| WHAT TO PRODUCE |
Copy the lines below that contain "float".

| DATA SHOWN |

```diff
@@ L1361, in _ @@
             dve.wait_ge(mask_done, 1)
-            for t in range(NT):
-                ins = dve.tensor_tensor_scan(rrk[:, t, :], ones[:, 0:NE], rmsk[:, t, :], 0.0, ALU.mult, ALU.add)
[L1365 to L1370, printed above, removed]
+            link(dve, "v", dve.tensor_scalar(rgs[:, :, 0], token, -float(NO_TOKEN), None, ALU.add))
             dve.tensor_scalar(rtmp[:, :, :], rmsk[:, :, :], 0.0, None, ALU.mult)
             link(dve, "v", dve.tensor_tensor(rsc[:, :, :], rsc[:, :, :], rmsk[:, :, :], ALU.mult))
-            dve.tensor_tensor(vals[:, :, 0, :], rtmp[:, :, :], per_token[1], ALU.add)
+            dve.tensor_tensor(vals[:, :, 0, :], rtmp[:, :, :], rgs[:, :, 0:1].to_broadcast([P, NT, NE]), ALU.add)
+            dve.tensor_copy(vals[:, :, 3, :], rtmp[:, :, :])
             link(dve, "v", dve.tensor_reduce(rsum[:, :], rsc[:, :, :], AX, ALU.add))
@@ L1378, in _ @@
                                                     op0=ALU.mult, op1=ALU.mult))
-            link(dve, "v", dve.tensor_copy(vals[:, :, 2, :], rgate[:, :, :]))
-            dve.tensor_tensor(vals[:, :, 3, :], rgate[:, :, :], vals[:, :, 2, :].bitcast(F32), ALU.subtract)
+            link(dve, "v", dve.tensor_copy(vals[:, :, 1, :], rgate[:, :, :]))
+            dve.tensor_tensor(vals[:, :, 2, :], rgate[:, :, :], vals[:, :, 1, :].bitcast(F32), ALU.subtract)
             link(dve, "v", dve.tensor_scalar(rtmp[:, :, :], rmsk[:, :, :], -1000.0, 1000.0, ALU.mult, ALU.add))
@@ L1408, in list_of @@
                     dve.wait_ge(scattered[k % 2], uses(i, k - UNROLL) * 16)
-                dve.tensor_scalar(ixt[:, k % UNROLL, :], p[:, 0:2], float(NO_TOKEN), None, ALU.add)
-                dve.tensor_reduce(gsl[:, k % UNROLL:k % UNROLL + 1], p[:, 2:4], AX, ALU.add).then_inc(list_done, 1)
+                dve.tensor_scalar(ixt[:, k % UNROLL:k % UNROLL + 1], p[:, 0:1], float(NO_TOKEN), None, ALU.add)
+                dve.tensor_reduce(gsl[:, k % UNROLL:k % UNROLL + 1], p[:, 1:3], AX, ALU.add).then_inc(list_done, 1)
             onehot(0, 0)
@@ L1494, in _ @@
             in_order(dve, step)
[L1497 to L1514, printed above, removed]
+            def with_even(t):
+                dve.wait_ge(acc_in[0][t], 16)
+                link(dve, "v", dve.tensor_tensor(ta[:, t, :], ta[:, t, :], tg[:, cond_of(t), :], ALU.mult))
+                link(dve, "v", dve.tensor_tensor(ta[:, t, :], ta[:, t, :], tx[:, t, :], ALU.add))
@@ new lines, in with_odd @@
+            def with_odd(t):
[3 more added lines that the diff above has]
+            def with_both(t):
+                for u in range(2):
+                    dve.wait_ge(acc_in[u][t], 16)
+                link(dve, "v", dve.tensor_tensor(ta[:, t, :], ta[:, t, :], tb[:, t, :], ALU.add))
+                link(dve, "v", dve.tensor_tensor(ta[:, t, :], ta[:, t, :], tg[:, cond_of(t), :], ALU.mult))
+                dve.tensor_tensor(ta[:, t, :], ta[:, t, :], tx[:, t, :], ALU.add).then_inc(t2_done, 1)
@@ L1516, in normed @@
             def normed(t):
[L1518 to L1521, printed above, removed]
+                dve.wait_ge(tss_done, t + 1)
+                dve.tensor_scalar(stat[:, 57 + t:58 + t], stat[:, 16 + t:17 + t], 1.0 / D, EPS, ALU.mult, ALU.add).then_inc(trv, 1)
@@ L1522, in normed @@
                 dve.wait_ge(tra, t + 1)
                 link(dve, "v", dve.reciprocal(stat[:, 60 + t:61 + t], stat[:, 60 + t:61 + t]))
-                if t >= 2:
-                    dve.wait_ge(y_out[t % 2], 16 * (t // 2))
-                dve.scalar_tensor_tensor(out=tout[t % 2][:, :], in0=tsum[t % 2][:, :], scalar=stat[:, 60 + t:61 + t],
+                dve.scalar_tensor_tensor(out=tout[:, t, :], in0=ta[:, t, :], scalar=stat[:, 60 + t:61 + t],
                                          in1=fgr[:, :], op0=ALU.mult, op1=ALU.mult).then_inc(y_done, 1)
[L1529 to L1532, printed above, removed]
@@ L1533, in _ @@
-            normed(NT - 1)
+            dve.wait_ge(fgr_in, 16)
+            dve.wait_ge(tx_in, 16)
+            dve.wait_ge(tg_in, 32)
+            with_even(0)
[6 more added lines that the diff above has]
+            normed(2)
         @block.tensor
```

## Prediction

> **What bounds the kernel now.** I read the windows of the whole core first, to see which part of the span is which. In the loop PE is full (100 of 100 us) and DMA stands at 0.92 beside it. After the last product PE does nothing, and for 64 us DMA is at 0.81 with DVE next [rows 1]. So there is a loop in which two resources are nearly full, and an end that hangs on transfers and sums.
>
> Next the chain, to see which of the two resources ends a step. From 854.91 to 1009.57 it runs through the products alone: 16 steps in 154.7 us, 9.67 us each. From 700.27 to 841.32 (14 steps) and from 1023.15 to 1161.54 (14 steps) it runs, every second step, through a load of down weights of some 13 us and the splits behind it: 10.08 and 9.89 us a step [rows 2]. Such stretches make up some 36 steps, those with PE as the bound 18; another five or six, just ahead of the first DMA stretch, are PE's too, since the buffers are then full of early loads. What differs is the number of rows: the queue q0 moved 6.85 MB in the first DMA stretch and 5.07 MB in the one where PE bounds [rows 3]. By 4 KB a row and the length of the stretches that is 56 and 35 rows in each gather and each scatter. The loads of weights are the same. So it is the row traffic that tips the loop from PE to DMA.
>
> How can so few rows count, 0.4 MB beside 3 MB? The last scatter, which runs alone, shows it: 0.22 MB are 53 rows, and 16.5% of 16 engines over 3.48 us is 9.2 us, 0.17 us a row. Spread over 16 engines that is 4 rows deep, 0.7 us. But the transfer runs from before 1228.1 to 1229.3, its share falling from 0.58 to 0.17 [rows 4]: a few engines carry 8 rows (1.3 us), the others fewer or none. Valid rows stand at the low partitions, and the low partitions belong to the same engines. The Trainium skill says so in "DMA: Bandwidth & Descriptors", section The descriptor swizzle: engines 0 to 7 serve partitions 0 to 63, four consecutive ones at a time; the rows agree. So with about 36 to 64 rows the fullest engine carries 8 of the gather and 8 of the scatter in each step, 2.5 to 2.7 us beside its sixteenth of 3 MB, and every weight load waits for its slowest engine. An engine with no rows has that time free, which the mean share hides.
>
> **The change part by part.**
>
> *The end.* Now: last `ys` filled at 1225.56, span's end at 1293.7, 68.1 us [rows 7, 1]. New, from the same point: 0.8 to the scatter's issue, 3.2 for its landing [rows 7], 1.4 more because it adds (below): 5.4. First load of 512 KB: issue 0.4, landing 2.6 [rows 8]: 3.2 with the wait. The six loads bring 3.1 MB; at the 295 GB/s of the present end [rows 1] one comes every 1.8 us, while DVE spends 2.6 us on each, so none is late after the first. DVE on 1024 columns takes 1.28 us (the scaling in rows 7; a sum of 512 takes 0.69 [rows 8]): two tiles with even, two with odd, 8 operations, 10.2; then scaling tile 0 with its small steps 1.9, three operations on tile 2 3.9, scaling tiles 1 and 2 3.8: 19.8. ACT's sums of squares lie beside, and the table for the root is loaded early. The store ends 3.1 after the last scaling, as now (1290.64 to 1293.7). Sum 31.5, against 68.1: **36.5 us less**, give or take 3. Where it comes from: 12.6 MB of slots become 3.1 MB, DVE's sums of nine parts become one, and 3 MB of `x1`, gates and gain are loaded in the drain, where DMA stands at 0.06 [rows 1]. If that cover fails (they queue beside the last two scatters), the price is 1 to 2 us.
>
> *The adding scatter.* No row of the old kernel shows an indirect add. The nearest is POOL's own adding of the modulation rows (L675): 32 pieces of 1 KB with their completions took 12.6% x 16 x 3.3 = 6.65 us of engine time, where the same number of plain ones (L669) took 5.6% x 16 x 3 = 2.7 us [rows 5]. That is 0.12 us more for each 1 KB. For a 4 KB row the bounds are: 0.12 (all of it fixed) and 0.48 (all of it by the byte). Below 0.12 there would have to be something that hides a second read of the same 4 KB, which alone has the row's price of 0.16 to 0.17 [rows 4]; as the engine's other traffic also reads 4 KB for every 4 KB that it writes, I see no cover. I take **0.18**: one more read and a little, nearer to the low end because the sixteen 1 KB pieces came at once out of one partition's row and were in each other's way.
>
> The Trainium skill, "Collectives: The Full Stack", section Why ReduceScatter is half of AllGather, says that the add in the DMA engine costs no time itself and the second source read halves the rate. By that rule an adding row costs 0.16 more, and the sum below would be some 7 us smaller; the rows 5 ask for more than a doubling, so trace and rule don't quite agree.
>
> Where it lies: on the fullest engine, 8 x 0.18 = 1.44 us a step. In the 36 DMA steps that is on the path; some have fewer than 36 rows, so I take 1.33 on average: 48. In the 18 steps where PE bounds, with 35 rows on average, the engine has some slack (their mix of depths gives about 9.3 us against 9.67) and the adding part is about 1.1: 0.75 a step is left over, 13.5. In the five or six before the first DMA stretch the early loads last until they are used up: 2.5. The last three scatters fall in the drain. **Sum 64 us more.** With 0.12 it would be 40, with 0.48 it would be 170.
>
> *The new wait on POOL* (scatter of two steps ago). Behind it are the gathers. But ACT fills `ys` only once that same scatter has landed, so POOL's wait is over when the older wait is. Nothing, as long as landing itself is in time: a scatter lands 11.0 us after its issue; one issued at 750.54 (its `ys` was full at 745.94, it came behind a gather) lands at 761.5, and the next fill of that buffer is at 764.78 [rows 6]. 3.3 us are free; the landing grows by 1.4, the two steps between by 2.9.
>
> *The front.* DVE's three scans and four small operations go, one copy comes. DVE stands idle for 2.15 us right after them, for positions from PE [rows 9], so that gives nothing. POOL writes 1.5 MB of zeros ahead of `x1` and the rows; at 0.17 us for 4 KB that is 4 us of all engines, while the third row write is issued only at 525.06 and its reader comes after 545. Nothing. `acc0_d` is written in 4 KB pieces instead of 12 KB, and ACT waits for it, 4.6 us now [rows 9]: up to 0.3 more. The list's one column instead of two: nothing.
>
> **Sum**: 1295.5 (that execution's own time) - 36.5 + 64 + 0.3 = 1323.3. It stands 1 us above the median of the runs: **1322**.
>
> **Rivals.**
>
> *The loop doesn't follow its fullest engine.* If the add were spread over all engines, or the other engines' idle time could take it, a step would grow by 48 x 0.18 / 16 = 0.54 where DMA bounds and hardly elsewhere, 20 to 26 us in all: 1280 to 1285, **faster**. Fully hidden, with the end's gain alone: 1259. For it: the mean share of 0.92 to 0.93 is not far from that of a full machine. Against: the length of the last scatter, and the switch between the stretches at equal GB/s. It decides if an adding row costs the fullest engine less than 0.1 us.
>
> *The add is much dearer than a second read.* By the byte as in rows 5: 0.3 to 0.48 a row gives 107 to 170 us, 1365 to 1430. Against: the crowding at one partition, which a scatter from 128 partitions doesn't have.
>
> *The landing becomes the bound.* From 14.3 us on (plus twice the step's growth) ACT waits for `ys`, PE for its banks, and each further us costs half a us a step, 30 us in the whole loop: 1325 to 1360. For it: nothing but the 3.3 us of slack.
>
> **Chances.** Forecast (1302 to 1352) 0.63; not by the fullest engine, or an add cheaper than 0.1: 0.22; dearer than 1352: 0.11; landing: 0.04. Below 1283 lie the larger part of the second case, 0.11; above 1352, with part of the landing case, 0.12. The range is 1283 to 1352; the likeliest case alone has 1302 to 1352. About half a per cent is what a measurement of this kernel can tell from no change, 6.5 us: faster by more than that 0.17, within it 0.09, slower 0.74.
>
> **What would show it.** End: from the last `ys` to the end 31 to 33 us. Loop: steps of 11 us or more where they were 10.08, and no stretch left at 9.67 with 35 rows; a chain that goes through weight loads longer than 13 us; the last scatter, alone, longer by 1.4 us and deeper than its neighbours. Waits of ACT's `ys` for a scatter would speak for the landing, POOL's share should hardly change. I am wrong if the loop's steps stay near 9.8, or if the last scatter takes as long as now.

| SOLUTION TO THIS TASK |
+            link(dve, "v", dve.tensor_scalar(rgs[:, :, 0], token, -float(NO_TOKEN), None, ALU.add))
-                dve.tensor_scalar(ixt[:, k % UNROLL, :], p[:, 0:2], float(NO_TOKEN), None, ALU.add)
+                dve.tensor_scalar(ixt[:, k % UNROLL:k % UNROLL + 1], p[:, 0:1], float(NO_TOKEN), None, ALU.add)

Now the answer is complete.